■ **Directions for this task**
Where in the data below does the word "goes" appear? Copy each line that holds it.

** Opening Records to process block **

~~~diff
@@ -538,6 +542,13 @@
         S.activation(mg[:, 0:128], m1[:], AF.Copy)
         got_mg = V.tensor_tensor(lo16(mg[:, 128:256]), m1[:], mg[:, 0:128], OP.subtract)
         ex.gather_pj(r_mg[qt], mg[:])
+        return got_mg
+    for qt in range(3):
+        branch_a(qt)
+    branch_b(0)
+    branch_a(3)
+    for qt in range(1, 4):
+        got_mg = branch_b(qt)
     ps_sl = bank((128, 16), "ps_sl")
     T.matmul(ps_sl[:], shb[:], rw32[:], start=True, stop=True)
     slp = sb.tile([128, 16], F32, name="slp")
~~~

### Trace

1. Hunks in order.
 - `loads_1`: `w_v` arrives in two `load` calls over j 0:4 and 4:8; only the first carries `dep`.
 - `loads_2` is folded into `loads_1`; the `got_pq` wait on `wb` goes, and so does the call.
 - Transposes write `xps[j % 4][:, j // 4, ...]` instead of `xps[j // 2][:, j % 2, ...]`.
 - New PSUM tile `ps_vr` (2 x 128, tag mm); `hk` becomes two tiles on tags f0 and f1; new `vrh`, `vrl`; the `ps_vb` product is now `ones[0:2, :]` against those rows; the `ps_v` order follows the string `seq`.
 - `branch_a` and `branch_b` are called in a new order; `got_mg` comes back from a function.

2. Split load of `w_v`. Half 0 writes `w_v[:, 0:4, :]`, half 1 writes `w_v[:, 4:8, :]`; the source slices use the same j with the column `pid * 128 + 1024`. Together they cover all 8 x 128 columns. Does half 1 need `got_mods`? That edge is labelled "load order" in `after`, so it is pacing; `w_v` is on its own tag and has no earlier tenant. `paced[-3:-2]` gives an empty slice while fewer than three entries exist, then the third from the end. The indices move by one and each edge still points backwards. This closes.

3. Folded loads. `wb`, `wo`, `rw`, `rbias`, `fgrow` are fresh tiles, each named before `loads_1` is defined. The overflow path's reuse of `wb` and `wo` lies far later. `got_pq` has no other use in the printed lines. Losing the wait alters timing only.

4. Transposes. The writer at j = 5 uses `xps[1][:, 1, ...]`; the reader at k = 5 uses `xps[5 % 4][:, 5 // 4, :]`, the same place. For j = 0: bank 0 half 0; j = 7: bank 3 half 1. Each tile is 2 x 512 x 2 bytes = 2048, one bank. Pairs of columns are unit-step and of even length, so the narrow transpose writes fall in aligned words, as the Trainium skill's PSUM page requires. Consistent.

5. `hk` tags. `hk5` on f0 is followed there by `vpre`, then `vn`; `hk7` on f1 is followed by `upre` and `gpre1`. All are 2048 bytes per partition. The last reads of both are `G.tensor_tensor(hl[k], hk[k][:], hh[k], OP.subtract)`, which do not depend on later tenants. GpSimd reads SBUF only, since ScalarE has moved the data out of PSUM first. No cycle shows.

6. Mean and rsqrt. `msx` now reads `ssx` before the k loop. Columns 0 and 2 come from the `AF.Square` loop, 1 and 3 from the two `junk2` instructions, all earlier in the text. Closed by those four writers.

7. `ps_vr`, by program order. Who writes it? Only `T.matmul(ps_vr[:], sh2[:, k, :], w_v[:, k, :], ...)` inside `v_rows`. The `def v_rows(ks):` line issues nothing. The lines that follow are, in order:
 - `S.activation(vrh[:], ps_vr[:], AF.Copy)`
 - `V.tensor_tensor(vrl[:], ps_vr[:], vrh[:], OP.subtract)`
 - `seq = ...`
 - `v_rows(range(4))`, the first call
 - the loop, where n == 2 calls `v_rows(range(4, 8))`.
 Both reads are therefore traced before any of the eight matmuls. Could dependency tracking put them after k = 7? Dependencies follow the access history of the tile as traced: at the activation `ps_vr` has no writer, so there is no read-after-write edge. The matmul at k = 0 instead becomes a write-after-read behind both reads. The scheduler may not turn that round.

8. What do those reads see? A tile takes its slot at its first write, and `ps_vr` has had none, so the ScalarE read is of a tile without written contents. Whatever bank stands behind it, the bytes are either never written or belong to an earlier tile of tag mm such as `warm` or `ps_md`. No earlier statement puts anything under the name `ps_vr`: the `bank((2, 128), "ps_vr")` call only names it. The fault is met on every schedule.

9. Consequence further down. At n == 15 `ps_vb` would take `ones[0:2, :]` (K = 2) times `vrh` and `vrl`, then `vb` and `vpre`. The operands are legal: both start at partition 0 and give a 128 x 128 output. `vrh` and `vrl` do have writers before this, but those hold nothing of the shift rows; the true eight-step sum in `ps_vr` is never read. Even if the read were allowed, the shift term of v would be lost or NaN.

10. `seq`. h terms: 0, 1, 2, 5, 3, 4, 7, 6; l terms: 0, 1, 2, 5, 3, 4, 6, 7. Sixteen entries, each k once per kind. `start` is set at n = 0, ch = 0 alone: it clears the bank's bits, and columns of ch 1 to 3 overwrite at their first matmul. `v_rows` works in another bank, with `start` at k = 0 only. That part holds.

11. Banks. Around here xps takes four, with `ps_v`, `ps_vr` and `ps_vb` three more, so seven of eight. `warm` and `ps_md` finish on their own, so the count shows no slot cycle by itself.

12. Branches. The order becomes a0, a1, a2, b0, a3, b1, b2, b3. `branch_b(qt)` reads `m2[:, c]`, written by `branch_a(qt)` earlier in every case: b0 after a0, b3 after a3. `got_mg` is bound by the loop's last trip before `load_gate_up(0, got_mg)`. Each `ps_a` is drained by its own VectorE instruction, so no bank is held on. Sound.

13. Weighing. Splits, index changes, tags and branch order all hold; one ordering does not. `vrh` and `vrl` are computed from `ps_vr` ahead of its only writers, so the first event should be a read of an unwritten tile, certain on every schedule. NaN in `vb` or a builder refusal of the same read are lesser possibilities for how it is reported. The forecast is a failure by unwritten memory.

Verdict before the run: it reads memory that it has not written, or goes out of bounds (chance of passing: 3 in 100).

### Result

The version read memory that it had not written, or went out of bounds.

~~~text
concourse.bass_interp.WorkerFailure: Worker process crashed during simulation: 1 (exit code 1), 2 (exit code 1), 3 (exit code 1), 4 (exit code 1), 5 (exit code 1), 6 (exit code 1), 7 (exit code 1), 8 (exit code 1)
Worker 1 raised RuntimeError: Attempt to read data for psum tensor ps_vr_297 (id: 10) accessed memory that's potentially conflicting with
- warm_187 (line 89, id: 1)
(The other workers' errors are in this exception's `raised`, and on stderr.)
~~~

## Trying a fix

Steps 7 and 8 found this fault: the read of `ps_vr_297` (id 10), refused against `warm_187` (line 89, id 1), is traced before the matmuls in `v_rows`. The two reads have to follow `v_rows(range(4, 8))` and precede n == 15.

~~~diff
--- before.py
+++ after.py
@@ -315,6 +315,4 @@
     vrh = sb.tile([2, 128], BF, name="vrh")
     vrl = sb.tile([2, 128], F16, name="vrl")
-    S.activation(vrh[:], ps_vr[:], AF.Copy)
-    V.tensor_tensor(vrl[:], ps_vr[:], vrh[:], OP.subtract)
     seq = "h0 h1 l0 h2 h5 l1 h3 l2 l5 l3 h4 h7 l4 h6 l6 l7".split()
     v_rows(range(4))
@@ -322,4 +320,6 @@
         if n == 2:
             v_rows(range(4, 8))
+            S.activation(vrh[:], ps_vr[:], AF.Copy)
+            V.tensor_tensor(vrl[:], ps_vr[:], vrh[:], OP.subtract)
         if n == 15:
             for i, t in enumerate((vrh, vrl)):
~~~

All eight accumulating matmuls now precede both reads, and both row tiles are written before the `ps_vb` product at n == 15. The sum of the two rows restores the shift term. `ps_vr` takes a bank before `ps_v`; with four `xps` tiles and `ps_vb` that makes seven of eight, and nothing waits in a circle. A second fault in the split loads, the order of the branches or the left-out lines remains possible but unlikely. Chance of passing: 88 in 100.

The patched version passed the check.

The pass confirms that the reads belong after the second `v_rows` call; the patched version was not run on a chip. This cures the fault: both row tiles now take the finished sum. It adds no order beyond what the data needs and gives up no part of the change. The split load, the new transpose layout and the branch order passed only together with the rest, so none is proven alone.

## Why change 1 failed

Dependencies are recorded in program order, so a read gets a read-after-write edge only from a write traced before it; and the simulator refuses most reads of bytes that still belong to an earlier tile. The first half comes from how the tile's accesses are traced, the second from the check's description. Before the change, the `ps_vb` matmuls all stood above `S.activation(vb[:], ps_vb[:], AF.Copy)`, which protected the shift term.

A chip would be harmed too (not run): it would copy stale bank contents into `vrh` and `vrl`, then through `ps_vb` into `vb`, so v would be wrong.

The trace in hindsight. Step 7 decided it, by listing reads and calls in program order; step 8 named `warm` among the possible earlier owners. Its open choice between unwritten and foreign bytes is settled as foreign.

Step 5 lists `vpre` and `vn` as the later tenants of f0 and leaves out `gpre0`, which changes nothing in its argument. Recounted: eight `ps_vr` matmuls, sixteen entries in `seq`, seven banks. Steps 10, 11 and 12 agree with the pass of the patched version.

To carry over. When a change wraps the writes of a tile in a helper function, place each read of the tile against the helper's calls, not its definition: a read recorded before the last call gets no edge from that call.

** Closing Records to process block **

■ **Solution to this exercise**
 - `loads_2` is folded into `loads_1`; the `got_pq` wait on `wb` goes, and so does the call.
Verdict before the run: it reads memory that it has not written, or goes out of bounds (chance of passing: 3 in 100).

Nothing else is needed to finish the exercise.